Stored data:
-------

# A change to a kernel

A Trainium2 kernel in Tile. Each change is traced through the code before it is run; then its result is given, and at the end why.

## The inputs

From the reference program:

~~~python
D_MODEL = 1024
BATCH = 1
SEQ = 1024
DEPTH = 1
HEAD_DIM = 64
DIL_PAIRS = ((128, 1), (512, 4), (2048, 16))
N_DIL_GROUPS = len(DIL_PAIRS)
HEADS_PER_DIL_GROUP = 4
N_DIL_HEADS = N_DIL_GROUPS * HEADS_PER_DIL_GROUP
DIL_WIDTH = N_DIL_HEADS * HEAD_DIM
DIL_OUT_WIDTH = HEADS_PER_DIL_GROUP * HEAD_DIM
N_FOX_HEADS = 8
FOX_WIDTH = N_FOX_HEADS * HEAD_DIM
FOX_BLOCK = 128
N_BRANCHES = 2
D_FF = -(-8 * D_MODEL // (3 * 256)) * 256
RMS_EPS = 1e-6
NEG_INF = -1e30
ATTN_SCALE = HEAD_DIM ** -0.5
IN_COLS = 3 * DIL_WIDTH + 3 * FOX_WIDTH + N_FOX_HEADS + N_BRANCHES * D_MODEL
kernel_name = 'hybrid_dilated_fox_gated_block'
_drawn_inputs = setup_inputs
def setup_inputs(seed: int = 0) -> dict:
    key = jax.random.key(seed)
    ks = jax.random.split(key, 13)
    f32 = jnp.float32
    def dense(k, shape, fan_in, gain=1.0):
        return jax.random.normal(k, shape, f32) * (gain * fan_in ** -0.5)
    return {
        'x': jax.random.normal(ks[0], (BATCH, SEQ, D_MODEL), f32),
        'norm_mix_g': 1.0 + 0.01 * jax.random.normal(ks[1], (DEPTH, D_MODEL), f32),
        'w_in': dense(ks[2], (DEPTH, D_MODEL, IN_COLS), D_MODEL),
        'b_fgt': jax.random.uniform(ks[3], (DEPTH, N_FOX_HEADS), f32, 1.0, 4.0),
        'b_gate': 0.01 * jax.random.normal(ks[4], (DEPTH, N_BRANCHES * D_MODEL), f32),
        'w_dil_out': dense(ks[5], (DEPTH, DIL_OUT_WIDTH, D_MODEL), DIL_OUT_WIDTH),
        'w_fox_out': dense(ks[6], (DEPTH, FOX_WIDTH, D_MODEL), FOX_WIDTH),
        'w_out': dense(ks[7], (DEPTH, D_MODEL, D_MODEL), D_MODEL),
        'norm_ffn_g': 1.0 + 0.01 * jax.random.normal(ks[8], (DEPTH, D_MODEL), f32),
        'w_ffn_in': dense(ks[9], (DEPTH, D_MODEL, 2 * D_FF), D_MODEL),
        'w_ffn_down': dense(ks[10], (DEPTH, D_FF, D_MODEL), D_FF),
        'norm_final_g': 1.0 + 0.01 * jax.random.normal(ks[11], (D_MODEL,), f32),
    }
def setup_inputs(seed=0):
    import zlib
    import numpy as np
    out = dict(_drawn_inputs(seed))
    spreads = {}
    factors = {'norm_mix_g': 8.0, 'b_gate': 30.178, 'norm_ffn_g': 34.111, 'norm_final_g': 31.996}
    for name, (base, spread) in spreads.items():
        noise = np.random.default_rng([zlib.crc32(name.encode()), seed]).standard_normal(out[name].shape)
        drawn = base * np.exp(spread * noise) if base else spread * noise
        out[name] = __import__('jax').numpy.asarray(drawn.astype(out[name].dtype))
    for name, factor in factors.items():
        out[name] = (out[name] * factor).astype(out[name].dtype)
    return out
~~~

-------

**WORK TASK**
Report all lines of the data that include the word "factors".

**WRITTEN RESPONSE**
    factors = {'norm_mix_g': 8.0, 'b_gate': 30.178, 'norm_ffn_g': 34.111, 'norm_final_g': 31.996}
    for name, factor in factors.items():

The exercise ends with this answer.